Where a line contains the word "interleaved", copy that line from the records below.

[Records from a collection]

= Beginning of Section =

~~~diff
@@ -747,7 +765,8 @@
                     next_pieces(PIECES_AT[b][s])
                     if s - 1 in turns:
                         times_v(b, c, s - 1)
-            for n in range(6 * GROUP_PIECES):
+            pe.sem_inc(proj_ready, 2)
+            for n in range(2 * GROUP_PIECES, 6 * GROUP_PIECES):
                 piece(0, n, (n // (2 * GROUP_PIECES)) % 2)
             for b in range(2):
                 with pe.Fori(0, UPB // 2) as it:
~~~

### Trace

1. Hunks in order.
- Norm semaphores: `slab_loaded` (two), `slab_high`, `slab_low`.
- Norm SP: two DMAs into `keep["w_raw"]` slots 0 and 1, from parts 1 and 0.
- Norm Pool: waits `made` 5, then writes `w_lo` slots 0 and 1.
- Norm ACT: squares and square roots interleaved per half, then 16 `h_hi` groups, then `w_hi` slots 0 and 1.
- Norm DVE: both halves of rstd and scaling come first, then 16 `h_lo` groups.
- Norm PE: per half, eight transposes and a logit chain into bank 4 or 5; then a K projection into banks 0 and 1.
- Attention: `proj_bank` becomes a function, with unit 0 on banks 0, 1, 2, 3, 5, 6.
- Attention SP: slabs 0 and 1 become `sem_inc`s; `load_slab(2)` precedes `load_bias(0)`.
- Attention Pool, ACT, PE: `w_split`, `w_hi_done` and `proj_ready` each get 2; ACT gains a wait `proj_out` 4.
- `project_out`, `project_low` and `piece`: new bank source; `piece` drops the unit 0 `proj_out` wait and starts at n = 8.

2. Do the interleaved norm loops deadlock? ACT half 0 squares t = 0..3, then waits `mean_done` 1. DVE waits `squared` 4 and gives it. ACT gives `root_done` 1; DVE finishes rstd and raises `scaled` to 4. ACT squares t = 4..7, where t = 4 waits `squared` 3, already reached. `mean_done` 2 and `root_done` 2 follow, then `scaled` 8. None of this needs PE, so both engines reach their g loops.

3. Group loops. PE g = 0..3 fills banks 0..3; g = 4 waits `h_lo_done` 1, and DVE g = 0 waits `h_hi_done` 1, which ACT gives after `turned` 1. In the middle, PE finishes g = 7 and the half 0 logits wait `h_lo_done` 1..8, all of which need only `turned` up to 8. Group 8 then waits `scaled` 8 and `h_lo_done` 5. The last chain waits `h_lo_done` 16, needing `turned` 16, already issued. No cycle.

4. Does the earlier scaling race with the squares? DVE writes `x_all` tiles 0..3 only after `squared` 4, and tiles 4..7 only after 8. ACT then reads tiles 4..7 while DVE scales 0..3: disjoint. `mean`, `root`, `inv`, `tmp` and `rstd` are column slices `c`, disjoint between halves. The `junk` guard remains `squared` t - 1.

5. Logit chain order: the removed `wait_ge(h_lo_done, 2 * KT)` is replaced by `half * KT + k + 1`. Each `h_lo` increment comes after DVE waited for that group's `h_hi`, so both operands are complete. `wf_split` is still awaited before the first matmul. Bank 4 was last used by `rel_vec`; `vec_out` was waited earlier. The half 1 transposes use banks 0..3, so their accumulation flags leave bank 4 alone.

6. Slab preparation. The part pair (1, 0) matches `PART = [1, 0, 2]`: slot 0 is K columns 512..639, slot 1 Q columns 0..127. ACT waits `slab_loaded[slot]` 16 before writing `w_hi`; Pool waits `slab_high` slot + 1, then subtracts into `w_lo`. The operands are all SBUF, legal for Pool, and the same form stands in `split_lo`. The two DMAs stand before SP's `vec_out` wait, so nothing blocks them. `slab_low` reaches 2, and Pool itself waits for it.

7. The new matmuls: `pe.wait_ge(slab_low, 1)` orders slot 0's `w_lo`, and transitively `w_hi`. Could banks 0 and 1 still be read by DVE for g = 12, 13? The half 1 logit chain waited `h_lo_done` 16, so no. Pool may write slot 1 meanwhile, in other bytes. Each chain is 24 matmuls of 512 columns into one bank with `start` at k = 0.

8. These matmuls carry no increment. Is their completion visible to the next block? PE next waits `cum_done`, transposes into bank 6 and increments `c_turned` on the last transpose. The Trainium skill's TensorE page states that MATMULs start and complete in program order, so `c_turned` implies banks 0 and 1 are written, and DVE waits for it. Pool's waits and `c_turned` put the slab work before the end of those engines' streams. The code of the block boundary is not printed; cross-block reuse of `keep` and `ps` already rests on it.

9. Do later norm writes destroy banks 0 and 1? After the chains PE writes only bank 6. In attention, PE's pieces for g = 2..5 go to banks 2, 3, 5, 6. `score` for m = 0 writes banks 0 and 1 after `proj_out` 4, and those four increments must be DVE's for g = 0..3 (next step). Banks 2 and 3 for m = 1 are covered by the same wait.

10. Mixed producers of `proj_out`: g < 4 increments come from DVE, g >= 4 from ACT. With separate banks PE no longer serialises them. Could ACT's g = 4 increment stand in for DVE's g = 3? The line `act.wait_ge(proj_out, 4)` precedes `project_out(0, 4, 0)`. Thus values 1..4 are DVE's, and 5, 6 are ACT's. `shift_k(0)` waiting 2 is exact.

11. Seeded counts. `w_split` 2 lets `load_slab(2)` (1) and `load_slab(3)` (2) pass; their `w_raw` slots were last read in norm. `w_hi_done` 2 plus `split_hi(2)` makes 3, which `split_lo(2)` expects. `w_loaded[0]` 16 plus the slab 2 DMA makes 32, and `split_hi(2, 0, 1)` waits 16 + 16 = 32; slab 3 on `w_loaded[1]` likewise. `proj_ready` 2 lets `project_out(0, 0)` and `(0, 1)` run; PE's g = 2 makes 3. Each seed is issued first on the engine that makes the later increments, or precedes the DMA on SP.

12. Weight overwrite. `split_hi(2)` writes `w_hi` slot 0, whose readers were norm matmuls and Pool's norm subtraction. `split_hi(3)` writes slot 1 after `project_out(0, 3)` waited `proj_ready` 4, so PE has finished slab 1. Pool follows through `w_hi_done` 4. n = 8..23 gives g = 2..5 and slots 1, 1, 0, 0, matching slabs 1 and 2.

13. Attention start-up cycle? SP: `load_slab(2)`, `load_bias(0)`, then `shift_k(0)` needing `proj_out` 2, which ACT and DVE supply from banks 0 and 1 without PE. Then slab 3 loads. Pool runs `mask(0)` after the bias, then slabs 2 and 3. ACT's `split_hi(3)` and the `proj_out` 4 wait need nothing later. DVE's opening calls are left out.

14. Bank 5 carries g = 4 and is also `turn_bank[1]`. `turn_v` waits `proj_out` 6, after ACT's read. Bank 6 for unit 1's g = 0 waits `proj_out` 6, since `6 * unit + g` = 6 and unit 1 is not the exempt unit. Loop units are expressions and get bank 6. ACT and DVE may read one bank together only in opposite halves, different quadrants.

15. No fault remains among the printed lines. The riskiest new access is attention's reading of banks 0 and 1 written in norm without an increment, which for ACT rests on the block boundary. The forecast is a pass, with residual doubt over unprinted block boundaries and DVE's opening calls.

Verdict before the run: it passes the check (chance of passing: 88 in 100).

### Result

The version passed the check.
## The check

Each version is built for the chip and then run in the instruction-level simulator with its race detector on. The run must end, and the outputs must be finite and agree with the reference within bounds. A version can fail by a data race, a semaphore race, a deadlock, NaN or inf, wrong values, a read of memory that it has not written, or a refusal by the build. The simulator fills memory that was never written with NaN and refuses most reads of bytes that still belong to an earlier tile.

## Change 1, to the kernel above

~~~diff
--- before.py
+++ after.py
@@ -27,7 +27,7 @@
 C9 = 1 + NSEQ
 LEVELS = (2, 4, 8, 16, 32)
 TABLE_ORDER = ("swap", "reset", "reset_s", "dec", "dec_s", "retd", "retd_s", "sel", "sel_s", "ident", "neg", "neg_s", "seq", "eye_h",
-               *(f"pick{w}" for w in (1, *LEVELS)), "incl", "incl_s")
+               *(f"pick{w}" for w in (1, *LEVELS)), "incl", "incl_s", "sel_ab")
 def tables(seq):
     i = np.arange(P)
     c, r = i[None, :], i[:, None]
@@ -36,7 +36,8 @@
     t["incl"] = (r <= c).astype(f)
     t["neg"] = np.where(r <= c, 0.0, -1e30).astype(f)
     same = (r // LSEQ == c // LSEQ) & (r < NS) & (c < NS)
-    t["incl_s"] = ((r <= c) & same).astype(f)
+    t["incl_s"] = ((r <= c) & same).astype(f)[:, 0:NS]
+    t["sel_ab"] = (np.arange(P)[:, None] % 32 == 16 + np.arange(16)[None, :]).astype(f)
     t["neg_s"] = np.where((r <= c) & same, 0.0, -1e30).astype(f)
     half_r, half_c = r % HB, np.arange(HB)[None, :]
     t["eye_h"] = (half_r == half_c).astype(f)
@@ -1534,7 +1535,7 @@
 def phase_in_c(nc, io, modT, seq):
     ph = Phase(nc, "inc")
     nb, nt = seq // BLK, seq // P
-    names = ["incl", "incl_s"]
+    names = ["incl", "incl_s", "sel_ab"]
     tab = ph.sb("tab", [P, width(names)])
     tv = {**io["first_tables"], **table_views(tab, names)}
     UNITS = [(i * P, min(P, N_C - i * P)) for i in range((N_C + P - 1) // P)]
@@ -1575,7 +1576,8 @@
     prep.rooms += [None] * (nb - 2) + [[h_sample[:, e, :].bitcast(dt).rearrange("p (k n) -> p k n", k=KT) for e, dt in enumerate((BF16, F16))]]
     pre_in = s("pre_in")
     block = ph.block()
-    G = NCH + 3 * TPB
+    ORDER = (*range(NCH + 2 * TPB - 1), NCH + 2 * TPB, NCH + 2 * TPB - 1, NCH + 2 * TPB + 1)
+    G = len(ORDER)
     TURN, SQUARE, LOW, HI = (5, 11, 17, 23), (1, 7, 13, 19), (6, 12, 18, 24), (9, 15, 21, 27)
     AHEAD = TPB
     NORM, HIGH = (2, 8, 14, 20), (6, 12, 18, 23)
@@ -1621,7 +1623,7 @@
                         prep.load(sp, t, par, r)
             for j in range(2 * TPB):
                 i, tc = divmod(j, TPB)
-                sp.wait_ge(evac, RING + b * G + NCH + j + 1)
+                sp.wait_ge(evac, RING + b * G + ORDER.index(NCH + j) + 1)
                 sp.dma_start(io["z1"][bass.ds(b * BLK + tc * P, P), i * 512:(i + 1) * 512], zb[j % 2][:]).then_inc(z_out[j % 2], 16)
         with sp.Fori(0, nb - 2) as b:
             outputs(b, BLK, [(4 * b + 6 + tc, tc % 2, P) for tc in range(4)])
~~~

= End of Section =

### Solved exercise
- Norm ACT: squares and square roots interleaved per half, then 16 `h_hi` groups, then `w_hi` slots 0 and 1.
2. Do the interleaved norm loops deadlock? ACT half 0 squares t = 0..3, then waits `mean_done` 1. DVE waits `squared` 4 and gives it. ACT gives `root_done` 1; DVE finishes rstd and raises `scaled` to 4. ACT squares t = 4..7, where t = 4 waits `squared` 3, already reached. `mean_done` 2 and `root_done` 2 follow, then `scaled` 8. None of this needs PE, so both engines reach their g loops.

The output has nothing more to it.